***** Information

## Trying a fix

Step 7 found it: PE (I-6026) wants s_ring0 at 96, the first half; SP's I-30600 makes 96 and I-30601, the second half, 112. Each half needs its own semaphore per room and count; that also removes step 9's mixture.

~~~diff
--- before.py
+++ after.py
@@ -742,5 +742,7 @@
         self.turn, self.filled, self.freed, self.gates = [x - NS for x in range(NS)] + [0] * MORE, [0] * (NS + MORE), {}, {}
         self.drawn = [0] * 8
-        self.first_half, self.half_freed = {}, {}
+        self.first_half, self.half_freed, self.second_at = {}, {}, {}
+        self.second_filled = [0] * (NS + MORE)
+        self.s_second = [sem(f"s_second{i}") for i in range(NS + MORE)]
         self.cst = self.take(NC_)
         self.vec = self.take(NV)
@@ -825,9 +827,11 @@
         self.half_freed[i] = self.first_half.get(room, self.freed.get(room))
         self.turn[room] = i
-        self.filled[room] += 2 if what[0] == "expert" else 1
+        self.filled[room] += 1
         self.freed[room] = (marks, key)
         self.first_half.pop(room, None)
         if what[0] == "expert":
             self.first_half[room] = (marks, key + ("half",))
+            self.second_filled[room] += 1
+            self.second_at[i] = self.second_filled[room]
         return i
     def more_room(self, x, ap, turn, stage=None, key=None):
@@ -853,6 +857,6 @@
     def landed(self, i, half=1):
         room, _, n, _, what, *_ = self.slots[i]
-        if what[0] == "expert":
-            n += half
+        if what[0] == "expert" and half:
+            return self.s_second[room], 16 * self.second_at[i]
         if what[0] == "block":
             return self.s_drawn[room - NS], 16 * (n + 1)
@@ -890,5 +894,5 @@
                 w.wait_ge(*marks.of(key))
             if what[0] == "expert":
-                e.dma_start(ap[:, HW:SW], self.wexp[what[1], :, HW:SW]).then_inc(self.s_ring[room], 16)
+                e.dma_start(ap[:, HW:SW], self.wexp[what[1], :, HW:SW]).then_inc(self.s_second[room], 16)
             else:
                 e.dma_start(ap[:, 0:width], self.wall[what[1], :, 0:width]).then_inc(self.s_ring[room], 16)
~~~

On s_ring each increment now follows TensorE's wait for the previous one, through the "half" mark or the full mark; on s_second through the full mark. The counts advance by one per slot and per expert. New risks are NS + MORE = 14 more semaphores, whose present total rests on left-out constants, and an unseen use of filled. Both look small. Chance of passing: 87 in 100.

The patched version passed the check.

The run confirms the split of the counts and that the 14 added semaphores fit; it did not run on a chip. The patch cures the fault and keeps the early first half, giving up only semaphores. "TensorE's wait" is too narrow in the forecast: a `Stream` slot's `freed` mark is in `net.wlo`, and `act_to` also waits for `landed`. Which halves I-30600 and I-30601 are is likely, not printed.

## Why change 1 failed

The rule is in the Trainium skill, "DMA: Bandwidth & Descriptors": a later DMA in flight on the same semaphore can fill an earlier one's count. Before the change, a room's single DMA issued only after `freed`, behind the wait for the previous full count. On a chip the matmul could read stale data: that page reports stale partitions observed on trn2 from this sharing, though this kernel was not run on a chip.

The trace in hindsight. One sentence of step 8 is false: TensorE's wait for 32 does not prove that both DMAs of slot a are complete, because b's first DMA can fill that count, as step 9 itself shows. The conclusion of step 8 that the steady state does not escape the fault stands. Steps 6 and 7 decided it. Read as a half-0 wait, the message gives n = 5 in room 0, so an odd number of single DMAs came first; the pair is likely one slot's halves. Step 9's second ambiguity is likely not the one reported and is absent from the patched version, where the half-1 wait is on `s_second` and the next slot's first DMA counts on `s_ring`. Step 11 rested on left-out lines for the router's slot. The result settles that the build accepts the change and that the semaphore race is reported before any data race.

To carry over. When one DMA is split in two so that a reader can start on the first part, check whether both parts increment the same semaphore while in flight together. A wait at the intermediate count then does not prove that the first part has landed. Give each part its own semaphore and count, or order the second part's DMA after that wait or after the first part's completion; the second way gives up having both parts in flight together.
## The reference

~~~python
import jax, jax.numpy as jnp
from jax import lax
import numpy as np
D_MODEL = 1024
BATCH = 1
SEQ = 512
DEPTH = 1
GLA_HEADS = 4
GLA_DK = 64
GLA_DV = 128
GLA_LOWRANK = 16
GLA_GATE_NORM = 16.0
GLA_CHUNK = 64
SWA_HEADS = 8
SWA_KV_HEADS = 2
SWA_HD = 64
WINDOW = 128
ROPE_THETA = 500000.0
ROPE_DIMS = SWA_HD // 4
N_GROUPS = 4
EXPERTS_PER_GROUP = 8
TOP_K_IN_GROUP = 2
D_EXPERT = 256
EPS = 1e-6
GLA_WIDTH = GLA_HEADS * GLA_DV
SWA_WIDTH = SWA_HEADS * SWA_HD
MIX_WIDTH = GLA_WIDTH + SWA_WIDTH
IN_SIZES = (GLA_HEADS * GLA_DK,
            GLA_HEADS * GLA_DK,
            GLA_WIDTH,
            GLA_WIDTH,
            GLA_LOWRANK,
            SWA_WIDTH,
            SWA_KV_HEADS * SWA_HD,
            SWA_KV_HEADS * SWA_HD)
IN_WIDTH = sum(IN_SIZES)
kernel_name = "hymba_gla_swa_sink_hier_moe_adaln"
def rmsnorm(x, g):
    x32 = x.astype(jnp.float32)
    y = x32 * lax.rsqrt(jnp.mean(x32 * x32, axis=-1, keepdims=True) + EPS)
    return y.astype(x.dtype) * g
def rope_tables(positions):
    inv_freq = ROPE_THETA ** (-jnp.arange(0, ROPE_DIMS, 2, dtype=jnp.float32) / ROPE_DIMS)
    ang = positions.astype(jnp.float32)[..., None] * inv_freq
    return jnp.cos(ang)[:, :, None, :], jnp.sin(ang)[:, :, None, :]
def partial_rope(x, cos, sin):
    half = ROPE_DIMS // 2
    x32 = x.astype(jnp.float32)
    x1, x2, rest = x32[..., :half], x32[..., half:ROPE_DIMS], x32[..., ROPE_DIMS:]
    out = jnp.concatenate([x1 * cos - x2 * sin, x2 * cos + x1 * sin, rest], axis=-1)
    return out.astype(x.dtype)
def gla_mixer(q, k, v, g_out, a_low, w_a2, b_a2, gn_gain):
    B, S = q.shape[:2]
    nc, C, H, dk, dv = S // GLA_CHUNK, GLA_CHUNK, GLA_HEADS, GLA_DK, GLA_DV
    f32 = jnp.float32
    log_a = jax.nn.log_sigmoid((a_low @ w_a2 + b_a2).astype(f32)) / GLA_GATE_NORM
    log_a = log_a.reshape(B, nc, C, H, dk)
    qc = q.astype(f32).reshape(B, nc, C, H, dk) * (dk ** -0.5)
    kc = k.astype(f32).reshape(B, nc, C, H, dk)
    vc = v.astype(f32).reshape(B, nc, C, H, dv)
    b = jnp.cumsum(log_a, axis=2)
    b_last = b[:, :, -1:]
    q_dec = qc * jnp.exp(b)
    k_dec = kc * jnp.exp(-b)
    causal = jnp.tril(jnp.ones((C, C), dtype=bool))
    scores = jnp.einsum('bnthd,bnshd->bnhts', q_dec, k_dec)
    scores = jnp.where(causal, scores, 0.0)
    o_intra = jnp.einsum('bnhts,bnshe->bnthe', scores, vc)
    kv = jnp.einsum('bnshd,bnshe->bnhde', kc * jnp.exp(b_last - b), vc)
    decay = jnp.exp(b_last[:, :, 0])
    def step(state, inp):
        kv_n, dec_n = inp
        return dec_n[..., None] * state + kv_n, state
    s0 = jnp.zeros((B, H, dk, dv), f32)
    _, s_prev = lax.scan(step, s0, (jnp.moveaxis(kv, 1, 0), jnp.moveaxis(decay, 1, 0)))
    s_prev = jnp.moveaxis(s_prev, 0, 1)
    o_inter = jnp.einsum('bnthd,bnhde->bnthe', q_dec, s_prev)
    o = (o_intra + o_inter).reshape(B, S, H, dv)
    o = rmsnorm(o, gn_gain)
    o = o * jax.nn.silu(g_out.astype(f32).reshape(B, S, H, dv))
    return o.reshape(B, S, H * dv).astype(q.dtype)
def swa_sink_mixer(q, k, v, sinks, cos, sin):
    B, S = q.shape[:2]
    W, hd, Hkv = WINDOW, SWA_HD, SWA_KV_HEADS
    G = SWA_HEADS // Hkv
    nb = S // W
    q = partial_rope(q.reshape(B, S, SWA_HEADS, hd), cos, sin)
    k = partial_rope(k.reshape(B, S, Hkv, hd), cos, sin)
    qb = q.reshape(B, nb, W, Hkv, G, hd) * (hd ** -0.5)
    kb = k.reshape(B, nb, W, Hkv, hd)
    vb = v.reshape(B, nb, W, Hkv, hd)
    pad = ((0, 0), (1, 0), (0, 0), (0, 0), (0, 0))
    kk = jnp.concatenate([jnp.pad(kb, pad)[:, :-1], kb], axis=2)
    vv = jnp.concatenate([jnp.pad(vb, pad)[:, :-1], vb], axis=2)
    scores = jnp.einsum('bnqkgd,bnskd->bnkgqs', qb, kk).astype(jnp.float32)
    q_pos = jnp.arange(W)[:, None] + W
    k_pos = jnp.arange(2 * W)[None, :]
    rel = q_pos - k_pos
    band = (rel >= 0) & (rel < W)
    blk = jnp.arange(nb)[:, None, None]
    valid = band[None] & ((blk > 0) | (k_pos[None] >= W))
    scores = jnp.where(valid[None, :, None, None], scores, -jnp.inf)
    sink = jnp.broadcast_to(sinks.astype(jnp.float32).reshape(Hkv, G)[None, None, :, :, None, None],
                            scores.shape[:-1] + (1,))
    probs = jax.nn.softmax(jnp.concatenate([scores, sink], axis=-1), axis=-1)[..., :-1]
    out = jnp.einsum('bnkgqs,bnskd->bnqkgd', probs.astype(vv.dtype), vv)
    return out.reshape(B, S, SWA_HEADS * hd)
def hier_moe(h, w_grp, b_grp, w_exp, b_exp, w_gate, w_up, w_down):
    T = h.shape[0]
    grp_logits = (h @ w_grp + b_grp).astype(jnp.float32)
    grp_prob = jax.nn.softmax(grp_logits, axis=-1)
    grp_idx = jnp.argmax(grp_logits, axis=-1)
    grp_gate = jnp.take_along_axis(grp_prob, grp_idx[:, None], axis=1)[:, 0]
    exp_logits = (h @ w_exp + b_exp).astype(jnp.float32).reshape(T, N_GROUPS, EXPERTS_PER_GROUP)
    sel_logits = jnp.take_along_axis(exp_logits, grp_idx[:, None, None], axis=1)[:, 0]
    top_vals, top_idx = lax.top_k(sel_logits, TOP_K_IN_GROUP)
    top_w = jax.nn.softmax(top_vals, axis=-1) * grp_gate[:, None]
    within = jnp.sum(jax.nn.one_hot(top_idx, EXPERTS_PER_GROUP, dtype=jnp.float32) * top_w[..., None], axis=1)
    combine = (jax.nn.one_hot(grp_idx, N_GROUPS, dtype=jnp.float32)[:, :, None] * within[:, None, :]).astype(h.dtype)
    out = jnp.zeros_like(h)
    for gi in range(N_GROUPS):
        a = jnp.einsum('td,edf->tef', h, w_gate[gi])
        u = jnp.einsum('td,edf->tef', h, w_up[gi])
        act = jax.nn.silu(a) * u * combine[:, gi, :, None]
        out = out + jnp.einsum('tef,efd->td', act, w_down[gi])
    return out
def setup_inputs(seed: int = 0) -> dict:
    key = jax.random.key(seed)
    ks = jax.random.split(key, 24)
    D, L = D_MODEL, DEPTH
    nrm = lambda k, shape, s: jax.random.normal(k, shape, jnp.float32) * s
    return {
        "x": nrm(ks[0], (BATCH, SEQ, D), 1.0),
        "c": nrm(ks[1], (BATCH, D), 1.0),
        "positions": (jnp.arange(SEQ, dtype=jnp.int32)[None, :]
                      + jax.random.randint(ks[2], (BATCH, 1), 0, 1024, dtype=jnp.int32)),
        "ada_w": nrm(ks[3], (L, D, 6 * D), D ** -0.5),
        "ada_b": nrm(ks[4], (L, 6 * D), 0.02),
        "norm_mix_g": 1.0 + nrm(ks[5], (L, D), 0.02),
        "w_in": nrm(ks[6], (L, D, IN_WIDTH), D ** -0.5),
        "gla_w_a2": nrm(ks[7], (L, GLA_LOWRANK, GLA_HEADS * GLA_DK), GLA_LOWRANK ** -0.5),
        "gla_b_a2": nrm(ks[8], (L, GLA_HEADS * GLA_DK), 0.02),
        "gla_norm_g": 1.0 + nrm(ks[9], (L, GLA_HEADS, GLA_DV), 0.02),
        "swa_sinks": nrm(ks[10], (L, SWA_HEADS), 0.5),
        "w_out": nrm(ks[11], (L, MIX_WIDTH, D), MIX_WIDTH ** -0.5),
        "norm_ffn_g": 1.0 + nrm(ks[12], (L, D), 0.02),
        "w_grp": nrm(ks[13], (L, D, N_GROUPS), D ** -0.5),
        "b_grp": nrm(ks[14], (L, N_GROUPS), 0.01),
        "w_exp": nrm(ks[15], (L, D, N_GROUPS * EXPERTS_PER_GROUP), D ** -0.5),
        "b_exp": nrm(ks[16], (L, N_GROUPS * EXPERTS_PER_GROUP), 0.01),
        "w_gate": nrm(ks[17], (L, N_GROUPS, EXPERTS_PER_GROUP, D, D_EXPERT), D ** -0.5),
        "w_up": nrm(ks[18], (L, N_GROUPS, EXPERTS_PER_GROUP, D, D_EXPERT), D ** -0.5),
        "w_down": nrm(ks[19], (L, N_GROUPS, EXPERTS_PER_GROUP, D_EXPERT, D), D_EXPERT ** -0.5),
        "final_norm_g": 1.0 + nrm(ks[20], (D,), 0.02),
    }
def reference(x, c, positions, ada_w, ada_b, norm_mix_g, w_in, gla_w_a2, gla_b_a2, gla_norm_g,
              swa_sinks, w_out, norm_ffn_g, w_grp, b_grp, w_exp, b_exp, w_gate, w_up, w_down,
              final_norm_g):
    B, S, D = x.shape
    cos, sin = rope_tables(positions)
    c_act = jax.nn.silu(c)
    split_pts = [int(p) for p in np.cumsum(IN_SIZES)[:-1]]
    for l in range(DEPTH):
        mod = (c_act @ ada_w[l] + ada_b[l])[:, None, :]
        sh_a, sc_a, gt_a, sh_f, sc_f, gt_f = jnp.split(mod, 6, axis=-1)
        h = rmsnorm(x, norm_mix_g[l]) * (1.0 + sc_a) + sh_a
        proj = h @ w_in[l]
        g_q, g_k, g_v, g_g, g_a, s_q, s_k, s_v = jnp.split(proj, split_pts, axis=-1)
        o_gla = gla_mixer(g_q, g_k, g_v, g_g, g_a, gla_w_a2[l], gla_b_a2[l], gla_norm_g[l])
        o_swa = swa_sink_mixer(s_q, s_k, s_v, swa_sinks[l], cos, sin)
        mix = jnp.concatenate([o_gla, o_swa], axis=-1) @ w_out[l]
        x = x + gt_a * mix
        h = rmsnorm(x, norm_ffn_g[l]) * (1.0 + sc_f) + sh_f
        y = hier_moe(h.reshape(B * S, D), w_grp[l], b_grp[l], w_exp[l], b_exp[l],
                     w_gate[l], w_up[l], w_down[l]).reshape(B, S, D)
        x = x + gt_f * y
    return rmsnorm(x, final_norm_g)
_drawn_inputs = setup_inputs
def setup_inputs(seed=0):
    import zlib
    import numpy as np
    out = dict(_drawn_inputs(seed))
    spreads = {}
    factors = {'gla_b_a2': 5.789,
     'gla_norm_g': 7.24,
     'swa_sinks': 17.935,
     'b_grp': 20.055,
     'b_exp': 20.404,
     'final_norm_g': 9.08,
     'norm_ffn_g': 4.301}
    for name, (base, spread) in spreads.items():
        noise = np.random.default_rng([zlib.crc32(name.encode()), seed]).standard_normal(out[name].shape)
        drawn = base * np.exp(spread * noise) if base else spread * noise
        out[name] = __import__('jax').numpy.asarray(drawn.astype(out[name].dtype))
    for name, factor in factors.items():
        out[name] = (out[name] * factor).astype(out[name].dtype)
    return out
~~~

**********

For the material above, what is the count of lines that hold the word "flight"? Give the number by itself.

2